What the exercise asks: Copy each line below in which the string "stop" appears.

Stored entries
====
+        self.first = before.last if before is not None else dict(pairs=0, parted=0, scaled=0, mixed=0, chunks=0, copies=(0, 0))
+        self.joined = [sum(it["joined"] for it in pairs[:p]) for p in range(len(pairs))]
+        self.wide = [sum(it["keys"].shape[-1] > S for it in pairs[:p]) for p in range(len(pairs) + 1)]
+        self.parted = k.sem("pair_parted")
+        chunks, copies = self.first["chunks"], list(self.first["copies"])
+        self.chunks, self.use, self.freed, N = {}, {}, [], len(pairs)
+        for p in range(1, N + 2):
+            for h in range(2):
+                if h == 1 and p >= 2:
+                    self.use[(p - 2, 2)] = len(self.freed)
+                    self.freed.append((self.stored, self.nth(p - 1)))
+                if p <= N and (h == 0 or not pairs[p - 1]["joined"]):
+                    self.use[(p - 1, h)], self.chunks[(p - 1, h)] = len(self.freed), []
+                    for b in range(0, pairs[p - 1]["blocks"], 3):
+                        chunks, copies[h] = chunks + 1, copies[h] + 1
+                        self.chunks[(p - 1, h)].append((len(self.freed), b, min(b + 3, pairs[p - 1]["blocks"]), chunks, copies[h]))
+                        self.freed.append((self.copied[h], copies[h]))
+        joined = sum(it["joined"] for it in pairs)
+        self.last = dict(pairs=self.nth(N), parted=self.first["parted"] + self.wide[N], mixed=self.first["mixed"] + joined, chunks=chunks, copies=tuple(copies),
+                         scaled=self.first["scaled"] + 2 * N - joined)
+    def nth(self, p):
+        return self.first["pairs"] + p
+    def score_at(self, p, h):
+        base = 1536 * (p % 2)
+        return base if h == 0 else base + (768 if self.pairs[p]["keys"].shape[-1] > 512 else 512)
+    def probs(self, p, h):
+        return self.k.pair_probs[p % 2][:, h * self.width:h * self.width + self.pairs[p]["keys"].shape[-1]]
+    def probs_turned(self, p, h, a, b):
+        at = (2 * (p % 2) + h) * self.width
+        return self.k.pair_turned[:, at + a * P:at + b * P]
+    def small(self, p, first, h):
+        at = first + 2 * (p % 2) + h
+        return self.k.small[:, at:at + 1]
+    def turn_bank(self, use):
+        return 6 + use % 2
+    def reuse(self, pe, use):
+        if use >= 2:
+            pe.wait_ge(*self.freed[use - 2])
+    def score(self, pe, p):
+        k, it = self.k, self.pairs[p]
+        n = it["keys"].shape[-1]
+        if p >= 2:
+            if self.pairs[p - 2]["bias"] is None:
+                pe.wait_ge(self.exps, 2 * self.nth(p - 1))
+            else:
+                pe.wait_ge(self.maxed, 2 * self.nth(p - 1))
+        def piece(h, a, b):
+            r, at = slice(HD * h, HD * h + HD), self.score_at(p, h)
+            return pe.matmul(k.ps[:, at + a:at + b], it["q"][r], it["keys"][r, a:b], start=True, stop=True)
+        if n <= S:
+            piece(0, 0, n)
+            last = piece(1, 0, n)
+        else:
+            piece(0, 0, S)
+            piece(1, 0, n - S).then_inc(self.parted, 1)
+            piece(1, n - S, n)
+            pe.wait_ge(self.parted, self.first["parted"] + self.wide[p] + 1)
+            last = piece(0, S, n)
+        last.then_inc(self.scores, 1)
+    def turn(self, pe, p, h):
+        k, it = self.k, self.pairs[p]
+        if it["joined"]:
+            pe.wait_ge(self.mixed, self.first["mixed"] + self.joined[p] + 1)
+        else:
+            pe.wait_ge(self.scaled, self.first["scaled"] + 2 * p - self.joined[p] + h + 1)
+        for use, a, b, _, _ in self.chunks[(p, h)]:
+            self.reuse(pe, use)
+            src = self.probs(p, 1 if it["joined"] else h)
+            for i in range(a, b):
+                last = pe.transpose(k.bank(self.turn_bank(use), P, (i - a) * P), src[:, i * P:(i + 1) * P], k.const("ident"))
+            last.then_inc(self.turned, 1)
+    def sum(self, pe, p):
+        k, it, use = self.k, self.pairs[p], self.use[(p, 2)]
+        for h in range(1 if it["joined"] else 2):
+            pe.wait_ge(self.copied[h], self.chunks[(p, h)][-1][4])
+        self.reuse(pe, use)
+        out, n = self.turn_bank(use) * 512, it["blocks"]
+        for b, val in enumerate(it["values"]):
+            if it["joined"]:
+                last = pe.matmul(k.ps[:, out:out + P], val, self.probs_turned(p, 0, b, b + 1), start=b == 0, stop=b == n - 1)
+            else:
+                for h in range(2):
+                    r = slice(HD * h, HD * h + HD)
====
Written solution:
+            return pe.matmul(k.ps[:, at + a:at + b], it["q"][r], it["keys"][r, a:b], start=True, stop=True)
+                last = pe.matmul(k.ps[:, out:out + P], val, self.probs_turned(p, 0, b, b + 1), start=b == 0, stop=b == n - 1)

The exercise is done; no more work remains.